**Required work**
Scan the records below for the line containing "6. Are the gates" and the line containing "bf16 exactness. The". Copy both, plus every line between, exactly.

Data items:
Start of Block

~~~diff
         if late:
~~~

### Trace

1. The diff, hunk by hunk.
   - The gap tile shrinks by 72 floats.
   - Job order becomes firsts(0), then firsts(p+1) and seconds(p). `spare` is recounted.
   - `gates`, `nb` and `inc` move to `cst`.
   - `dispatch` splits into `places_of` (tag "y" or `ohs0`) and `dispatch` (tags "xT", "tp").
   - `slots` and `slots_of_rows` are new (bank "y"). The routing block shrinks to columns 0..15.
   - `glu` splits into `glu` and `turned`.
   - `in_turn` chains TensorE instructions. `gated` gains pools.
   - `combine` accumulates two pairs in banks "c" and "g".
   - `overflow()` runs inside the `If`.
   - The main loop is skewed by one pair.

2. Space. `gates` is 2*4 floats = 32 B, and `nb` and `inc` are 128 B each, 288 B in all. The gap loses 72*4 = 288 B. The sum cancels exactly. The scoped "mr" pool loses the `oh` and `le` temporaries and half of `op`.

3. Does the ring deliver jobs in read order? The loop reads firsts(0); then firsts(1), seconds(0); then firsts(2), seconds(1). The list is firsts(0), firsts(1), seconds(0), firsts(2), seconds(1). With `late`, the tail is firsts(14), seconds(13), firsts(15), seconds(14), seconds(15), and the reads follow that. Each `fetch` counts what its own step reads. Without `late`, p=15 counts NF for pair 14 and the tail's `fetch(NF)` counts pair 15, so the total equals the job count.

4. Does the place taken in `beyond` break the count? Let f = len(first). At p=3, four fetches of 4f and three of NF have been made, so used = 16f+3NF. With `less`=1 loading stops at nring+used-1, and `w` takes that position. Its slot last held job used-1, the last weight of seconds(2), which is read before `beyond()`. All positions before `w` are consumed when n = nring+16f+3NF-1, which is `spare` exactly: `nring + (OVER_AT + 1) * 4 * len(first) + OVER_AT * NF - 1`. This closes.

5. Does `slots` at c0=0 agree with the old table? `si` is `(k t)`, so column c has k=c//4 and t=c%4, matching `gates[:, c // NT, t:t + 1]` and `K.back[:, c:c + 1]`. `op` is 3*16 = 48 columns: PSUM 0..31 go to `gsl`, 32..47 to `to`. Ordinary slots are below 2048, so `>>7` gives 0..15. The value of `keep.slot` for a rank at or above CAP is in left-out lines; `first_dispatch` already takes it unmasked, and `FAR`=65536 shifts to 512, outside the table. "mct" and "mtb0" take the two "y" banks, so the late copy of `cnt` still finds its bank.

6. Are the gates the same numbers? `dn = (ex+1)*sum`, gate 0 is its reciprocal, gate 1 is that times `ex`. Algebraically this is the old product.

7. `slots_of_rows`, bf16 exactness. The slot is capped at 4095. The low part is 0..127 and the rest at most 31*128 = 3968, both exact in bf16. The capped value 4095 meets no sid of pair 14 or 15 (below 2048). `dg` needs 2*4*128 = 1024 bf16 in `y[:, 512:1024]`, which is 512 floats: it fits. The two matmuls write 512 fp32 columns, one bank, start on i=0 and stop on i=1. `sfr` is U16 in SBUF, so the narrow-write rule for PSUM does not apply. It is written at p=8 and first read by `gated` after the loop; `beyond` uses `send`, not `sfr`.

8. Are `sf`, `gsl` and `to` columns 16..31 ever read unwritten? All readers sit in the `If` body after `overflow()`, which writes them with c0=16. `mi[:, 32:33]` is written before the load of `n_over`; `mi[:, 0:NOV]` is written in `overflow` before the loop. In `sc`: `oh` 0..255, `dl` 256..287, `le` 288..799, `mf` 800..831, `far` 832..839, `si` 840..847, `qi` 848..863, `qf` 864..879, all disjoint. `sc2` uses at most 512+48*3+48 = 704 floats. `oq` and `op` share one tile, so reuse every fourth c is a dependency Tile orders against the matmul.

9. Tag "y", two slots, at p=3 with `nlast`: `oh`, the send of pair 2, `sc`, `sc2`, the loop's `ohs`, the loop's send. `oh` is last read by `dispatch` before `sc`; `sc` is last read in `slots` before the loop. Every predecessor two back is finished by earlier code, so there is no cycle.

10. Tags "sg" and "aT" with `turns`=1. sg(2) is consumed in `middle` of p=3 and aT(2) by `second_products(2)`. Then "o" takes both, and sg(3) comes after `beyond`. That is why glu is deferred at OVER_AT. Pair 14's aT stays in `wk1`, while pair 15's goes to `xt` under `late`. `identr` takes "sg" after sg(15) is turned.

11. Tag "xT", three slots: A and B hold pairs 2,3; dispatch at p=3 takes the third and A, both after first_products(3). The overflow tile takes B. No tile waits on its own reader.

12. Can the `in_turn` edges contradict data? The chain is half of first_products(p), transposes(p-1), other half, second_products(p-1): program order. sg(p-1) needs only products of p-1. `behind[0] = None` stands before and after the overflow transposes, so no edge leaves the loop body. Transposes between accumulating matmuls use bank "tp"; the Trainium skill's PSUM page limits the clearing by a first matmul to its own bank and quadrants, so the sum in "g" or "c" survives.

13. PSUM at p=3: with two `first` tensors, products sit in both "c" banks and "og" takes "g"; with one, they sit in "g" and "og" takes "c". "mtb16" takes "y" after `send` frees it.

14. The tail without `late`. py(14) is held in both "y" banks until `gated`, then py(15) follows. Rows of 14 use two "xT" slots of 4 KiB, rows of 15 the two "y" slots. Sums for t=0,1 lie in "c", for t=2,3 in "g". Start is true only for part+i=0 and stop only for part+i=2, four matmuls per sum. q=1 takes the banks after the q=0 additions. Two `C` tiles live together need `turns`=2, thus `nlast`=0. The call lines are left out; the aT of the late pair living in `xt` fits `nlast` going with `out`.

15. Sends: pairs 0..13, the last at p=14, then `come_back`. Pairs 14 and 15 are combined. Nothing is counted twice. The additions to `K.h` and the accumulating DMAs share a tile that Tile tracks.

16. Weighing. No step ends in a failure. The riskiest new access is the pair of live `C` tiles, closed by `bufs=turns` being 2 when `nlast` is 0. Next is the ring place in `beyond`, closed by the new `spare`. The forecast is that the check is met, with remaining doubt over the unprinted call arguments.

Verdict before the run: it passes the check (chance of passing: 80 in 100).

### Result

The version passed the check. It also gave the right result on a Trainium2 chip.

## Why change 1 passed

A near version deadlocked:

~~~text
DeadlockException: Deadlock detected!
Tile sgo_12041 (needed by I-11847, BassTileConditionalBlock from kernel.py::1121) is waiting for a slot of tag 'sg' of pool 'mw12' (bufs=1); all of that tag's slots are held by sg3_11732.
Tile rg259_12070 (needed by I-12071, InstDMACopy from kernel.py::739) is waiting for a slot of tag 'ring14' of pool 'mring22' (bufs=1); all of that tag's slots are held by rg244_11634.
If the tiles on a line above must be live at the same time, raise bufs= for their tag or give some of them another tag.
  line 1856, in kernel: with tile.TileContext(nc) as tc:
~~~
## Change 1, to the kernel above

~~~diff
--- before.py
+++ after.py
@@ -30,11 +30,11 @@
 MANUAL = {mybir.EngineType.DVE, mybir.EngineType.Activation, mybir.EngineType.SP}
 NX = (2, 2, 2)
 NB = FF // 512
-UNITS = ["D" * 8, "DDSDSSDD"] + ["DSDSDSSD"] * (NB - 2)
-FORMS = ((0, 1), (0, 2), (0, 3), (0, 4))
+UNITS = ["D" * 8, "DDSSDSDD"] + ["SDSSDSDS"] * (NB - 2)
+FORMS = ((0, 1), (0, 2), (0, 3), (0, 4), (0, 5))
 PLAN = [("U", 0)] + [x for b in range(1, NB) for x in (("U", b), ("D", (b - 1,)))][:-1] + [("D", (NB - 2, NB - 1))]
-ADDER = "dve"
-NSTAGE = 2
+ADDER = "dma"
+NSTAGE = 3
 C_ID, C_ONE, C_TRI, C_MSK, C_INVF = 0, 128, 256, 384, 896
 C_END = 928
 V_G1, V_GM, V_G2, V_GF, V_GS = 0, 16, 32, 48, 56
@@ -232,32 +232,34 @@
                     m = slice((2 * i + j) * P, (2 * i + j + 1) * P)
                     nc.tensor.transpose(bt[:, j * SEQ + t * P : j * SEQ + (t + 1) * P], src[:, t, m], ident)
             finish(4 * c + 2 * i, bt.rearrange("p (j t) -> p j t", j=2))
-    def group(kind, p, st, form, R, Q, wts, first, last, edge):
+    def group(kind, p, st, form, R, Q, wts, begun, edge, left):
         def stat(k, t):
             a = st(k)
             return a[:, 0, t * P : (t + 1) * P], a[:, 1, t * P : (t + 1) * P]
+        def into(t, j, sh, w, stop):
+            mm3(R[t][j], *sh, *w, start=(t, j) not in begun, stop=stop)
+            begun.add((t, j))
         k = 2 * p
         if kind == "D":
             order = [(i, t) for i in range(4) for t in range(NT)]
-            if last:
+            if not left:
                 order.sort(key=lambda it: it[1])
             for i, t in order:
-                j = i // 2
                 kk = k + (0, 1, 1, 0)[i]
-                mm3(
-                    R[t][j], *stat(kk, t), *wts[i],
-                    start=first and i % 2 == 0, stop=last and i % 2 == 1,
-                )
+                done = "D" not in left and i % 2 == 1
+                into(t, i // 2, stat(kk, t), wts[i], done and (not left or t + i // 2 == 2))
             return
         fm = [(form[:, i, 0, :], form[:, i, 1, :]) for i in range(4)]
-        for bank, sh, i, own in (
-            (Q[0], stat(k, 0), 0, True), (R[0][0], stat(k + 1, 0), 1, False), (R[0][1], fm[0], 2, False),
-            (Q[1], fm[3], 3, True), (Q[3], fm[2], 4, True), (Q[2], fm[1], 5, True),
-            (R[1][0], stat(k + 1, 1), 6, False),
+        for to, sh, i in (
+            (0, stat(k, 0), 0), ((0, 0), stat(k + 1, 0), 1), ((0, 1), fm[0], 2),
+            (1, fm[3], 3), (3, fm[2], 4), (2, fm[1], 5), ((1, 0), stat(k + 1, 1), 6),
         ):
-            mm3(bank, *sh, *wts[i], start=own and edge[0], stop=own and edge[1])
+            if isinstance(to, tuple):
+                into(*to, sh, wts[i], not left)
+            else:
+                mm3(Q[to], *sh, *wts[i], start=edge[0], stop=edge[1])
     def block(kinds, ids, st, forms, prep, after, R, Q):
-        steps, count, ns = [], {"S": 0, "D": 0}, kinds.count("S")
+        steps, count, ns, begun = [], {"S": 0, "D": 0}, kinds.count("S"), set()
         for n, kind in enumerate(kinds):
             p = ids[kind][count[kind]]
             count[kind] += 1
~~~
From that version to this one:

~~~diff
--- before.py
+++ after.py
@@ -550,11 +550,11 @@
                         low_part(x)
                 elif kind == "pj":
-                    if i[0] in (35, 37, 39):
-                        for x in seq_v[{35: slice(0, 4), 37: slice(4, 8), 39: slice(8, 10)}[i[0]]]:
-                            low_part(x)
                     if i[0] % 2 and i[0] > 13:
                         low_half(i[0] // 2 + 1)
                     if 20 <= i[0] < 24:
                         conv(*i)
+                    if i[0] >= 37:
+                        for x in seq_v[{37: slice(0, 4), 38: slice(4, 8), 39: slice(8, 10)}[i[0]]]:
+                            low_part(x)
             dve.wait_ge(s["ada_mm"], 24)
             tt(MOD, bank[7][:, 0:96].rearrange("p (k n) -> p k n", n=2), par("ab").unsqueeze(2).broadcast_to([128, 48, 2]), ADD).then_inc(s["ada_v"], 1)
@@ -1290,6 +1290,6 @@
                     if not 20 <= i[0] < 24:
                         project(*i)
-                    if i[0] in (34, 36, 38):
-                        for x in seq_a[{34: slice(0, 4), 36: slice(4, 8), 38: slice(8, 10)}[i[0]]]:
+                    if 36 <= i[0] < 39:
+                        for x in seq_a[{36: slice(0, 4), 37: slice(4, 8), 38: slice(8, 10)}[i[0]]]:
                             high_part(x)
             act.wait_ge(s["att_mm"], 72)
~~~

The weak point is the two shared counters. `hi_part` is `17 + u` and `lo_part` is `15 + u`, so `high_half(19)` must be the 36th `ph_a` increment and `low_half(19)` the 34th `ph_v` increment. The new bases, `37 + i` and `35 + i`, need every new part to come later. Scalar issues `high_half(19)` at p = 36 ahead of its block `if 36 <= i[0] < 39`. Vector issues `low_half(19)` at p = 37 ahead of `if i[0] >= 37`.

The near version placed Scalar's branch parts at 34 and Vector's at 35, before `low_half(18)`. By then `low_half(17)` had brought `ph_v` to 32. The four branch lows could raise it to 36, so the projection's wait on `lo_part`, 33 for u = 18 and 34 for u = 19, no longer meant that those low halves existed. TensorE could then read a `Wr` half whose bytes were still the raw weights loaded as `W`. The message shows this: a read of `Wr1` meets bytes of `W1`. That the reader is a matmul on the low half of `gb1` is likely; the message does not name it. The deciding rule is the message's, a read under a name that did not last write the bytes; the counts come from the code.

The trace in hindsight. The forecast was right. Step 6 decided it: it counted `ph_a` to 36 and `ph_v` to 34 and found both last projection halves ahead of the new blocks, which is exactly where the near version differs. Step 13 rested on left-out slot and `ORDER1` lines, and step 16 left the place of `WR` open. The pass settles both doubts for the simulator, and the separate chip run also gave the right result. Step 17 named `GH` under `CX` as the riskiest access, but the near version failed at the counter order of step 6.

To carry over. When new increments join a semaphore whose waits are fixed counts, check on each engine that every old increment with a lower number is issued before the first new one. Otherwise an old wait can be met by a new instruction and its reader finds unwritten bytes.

End of Block

**Written response**
6. Are the gates the same numbers? `dn = (ex+1)*sum`, gate 0 is its reciprocal, gate 1 is that times `ex`. Algebraically this is the old product.

7. `slots_of_rows`, bf16 exactness. The slot is capped at 4095. The low part is 0..127 and the rest at most 31*128 = 3968, both exact in bf16. The capped value 4095 meets no sid of pair 14 or 15 (below 2048). `dg` needs 2*4*128 = 1024 bf16 in `y[:, 512:1024]`, which is 512 floats: it fits. The two matmuls write 512 fp32 columns, one bank, start on i=0 and stop on i=1. `sfr` is U16 in SBUF, so the narrow-write rule for PSUM does not apply. It is written at p=8 and first read by `gated` after the loop; `beyond` uses `send`, not `sfr`.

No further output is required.